BEGIN Given information

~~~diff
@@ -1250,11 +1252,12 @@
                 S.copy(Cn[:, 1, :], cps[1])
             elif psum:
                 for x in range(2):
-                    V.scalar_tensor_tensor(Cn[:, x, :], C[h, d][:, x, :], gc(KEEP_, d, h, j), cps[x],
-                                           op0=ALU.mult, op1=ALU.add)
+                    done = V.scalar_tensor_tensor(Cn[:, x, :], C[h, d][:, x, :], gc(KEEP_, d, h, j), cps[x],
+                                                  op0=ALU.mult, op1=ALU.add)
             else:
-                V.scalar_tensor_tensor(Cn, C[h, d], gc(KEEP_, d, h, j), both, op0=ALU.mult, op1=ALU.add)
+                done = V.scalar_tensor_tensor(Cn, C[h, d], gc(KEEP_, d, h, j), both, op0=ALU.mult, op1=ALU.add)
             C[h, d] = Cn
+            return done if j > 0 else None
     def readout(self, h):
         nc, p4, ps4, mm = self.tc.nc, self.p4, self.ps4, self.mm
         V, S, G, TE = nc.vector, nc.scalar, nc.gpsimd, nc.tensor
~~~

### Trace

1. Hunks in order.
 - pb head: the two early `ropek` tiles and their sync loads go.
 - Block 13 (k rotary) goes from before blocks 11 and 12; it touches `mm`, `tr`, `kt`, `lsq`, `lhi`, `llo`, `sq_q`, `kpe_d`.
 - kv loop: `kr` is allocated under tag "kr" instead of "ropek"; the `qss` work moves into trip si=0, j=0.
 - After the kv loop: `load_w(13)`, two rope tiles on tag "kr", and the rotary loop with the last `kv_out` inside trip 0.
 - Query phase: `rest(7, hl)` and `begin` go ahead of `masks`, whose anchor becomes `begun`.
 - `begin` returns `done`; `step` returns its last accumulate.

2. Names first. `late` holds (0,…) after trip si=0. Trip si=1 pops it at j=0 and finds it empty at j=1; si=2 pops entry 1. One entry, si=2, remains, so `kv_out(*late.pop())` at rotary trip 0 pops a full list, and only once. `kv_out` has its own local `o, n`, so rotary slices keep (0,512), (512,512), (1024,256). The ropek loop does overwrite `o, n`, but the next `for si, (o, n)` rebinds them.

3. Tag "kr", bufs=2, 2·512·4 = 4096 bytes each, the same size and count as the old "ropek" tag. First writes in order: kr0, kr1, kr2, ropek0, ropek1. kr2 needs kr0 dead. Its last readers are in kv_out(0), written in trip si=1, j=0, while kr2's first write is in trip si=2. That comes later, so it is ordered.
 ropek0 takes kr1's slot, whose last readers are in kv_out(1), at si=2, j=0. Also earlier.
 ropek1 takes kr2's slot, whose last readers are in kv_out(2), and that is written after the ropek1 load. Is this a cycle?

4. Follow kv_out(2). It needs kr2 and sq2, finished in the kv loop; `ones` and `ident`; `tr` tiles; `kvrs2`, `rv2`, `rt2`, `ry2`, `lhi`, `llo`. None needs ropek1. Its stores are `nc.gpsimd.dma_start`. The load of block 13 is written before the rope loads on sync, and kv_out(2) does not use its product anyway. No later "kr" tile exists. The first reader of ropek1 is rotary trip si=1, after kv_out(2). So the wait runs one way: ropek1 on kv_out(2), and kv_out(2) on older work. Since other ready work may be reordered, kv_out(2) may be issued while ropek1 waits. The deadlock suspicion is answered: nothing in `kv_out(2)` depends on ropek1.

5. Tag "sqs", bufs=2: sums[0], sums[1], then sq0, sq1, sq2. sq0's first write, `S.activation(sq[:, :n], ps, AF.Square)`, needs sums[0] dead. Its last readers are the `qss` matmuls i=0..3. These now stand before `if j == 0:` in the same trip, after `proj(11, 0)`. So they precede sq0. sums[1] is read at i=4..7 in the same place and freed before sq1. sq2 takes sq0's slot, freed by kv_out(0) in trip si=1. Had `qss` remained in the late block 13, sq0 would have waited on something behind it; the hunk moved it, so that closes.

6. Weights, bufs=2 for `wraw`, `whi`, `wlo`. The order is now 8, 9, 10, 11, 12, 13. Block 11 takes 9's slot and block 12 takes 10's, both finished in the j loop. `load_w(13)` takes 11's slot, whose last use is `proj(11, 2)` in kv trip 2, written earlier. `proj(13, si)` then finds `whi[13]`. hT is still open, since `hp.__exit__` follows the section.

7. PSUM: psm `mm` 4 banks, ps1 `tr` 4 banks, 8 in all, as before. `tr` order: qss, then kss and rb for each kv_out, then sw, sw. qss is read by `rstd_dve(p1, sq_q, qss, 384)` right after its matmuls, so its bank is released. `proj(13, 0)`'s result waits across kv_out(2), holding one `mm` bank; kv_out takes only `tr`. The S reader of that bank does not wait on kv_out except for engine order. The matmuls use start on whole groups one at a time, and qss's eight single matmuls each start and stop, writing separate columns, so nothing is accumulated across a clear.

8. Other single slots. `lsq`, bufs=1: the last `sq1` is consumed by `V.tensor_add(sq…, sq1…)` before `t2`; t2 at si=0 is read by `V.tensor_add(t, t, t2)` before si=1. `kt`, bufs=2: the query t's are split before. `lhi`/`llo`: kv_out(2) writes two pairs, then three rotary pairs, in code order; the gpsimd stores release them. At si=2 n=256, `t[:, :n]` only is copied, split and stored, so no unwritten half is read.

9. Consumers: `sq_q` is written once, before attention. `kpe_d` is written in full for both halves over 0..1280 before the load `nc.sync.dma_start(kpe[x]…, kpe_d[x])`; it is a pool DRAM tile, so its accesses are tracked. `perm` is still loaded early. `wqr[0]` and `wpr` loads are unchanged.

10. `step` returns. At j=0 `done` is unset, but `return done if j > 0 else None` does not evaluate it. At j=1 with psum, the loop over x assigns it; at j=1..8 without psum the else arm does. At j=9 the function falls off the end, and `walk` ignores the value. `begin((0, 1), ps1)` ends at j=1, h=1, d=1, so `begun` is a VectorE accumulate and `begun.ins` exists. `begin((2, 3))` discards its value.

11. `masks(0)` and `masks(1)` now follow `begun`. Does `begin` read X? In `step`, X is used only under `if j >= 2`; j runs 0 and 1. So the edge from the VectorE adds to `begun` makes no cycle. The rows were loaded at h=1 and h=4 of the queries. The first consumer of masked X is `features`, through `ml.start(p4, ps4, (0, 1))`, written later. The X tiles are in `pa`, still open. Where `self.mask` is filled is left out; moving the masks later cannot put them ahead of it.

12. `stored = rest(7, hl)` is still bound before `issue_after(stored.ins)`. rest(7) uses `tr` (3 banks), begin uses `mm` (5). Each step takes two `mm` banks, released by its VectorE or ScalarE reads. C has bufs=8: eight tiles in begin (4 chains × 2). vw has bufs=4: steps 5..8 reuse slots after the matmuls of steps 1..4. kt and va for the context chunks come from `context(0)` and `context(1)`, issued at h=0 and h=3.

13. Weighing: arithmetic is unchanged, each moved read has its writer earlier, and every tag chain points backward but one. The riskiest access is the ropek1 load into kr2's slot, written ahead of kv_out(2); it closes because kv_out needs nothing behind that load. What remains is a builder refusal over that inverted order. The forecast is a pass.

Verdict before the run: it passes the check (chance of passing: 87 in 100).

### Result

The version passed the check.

END Given information

Retype exactly, and only, the lines above from the one where "1. Hunks in order." occurs up to and including the one where "- After the" occurs.

Solved exercise:
1. Hunks in order.
 - pb head: the two early `ropek` tiles and their sync loads go.
 - Block 13 (k rotary) goes from before blocks 11 and 12; it touches `mm`, `tr`, `kt`, `lsq`, `lhi`, `llo`, `sq_q`, `kpe_d`.
 - kv loop: `kr` is allocated under tag "kr" instead of "ropek"; the `qss` work moves into trip si=0, j=0.
 - After the kv loop: `load_w(13)`, two rope tiles on tag "kr", and the rotary loop with the last `kv_out` inside trip 0.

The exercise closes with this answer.